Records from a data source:
=====
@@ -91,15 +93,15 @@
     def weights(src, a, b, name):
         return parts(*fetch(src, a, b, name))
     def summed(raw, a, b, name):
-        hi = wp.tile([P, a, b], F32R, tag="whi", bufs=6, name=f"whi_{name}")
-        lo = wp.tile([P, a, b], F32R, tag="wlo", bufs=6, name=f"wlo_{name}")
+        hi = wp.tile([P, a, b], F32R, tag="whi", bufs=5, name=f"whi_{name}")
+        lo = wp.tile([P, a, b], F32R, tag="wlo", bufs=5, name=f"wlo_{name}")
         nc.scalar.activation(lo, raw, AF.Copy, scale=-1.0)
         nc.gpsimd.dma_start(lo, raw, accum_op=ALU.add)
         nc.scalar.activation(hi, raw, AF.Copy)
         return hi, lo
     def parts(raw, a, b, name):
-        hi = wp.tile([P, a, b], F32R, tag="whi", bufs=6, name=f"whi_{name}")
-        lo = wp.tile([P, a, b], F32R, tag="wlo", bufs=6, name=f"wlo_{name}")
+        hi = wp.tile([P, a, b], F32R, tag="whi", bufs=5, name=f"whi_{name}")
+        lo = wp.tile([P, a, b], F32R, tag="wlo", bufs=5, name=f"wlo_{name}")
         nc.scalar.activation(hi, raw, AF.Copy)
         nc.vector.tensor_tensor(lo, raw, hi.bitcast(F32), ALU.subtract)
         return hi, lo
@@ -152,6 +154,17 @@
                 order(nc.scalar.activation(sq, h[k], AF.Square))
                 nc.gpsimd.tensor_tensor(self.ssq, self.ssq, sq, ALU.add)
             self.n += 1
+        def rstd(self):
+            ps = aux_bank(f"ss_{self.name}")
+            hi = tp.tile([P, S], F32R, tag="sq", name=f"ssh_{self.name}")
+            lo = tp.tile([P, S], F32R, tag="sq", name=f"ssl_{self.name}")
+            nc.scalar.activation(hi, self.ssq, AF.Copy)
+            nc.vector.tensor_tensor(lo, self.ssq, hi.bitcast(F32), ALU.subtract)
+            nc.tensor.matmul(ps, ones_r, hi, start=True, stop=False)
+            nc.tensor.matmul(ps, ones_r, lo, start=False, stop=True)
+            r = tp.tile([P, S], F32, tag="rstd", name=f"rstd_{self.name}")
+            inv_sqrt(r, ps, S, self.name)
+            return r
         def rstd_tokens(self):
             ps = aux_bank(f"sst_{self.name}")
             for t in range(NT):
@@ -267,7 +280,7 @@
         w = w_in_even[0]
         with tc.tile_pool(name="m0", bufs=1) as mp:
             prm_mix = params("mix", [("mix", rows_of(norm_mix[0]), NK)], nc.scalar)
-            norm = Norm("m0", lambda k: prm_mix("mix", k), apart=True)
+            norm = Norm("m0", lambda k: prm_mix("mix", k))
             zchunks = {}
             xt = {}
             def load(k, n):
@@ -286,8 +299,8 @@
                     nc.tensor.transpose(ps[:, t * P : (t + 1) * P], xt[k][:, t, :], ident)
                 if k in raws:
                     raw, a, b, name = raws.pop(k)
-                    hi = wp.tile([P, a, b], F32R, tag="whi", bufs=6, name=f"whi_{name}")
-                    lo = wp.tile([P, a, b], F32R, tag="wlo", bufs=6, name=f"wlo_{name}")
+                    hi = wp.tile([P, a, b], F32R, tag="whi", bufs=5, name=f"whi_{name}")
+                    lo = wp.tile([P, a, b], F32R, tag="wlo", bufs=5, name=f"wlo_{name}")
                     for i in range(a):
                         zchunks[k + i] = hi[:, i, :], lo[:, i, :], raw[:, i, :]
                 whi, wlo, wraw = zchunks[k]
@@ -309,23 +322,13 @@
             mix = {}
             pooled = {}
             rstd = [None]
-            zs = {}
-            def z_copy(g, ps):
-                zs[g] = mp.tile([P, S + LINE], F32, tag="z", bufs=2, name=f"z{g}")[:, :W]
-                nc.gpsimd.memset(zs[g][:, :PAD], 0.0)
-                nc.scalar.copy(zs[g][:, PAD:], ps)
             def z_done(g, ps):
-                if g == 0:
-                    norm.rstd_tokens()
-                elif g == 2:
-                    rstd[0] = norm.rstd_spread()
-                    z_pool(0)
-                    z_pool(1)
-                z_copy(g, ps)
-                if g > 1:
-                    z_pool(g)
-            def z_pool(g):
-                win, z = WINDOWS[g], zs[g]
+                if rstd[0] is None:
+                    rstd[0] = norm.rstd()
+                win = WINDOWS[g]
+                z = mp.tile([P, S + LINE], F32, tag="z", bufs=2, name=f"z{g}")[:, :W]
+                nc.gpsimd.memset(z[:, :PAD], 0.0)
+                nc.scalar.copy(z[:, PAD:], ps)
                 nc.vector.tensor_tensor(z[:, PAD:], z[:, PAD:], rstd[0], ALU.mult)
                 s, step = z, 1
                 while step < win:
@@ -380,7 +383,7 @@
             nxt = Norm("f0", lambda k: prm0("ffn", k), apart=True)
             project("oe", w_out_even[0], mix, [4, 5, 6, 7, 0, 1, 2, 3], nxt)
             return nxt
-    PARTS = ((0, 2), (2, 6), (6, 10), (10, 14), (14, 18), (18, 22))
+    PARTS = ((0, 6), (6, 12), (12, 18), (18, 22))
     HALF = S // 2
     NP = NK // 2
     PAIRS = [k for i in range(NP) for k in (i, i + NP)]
=====
[GOAL OF THE EXERCISE]
Retype all of the entries exactly, please.

[REPLY]
@@ -91,15 +93,15 @@
     def weights(src, a, b, name):
         return parts(*fetch(src, a, b, name))
     def summed(raw, a, b, name):
-        hi = wp.tile([P, a, b], F32R, tag="whi", bufs=6, name=f"whi_{name}")
-        lo = wp.tile([P, a, b], F32R, tag="wlo", bufs=6, name=f"wlo_{name}")
+        hi = wp.tile([P, a, b], F32R, tag="whi", bufs=5, name=f"whi_{name}")
+        lo = wp.tile([P, a, b], F32R, tag="wlo", bufs=5, name=f"wlo_{name}")
         nc.scalar.activation(lo, raw, AF.Copy, scale=-1.0)
         nc.gpsimd.dma_start(lo, raw, accum_op=ALU.add)
         nc.scalar.activation(hi, raw, AF.Copy)
         return hi, lo
     def parts(raw, a, b, name):
-        hi = wp.tile([P, a, b], F32R, tag="whi", bufs=6, name=f"whi_{name}")
-        lo = wp.tile([P, a, b], F32R, tag="wlo", bufs=6, name=f"wlo_{name}")
+        hi = wp.tile([P, a, b], F32R, tag="whi", bufs=5, name=f"whi_{name}")
+        lo = wp.tile([P, a, b], F32R, tag="wlo", bufs=5, name=f"wlo_{name}")
         nc.scalar.activation(hi, raw, AF.Copy)
         nc.vector.tensor_tensor(lo, raw, hi.bitcast(F32), ALU.subtract)
         return hi, lo
@@ -152,6 +154,17 @@
                 order(nc.scalar.activation(sq, h[k], AF.Square))
                 nc.gpsimd.tensor_tensor(self.ssq, self.ssq, sq, ALU.add)
             self.n += 1
+        def rstd(self):
+            ps = aux_bank(f"ss_{self.name}")
+            hi = tp.tile([P, S], F32R, tag="sq", name=f"ssh_{self.name}")
+            lo = tp.tile([P, S], F32R, tag="sq", name=f"ssl_{self.name}")
+            nc.scalar.activation(hi, self.ssq, AF.Copy)
+            nc.vector.tensor_tensor(lo, self.ssq, hi.bitcast(F32), ALU.subtract)
+            nc.tensor.matmul(ps, ones_r, hi, start=True, stop=False)
+            nc.tensor.matmul(ps, ones_r, lo, start=False, stop=True)
+            r = tp.tile([P, S], F32, tag="rstd", name=f"rstd_{self.name}")
+            inv_sqrt(r, ps, S, self.name)
+            return r
         def rstd_tokens(self):
             ps = aux_bank(f"sst_{self.name}")
             for t in range(NT):
@@ -267,7 +280,7 @@
         w = w_in_even[0]
         with tc.tile_pool(name="m0", bufs=1) as mp:
             prm_mix = params("mix", [("mix", rows_of(norm_mix[0]), NK)], nc.scalar)
-            norm = Norm("m0", lambda k: prm_mix("mix", k), apart=True)
+            norm = Norm("m0", lambda k: prm_mix("mix", k))
             zchunks = {}
             xt = {}
             def load(k, n):
@@ -286,8 +299,8 @@
                     nc.tensor.transpose(ps[:, t * P : (t + 1) * P], xt[k][:, t, :], ident)
                 if k in raws:
                     raw, a, b, name = raws.pop(k)
-                    hi = wp.tile([P, a, b], F32R, tag="whi", bufs=6, name=f"whi_{name}")
-                    lo = wp.tile([P, a, b], F32R, tag="wlo", bufs=6, name=f"wlo_{name}")
+                    hi = wp.tile([P, a, b], F32R, tag="whi", bufs=5, name=f"whi_{name}")
+                    lo = wp.tile([P, a, b], F32R, tag="wlo", bufs=5, name=f"wlo_{name}")
                     for i in range(a):
                         zchunks[k + i] = hi[:, i, :], lo[:, i, :], raw[:, i, :]
                 whi, wlo, wraw = zchunks[k]
@@ -309,23 +322,13 @@
             mix = {}
             pooled = {}
             rstd = [None]
-            zs = {}
-            def z_copy(g, ps):
-                zs[g] = mp.tile([P, S + LINE], F32, tag="z", bufs=2, name=f"z{g}")[:, :W]
-                nc.gpsimd.memset(zs[g][:, :PAD], 0.0)
-                nc.scalar.copy(zs[g][:, PAD:], ps)
             def z_done(g, ps):
-                if g == 0:
-                    norm.rstd_tokens()
-                elif g == 2:
-                    rstd[0] = norm.rstd_spread()
-                    z_pool(0)
-                    z_pool(1)
-                z_copy(g, ps)
-                if g > 1:
-                    z_pool(g)
-            def z_pool(g):
-                win, z = WINDOWS[g], zs[g]
+                if rstd[0] is None:
+                    rstd[0] = norm.rstd()
+                win = WINDOWS[g]
+                z = mp.tile([P, S + LINE], F32, tag="z", bufs=2, name=f"z{g}")[:, :W]
+                nc.gpsimd.memset(z[:, :PAD], 0.0)
+                nc.scalar.copy(z[:, PAD:], ps)
                 nc.vector.tensor_tensor(z[:, PAD:], z[:, PAD:], rstd[0], ALU.mult)
                 s, step = z, 1
                 while step < win:
@@ -380,7 +383,7 @@
             nxt = Norm("f0", lambda k: prm0("ffn", k), apart=True)
             project("oe", w_out_even[0], mix, [4, 5, 6, 7, 0, 1, 2, 3], nxt)
             return nxt
-    PARTS = ((0, 2), (2, 6), (6, 10), (10, 14), (14, 18), (18, 22))
+    PARTS = ((0, 6), (6, 12), (12, 18), (18, 22))
     HALF = S // 2
     NP = NK // 2
     PAIRS = [k for i in range(NP) for k in (i, i + NP)]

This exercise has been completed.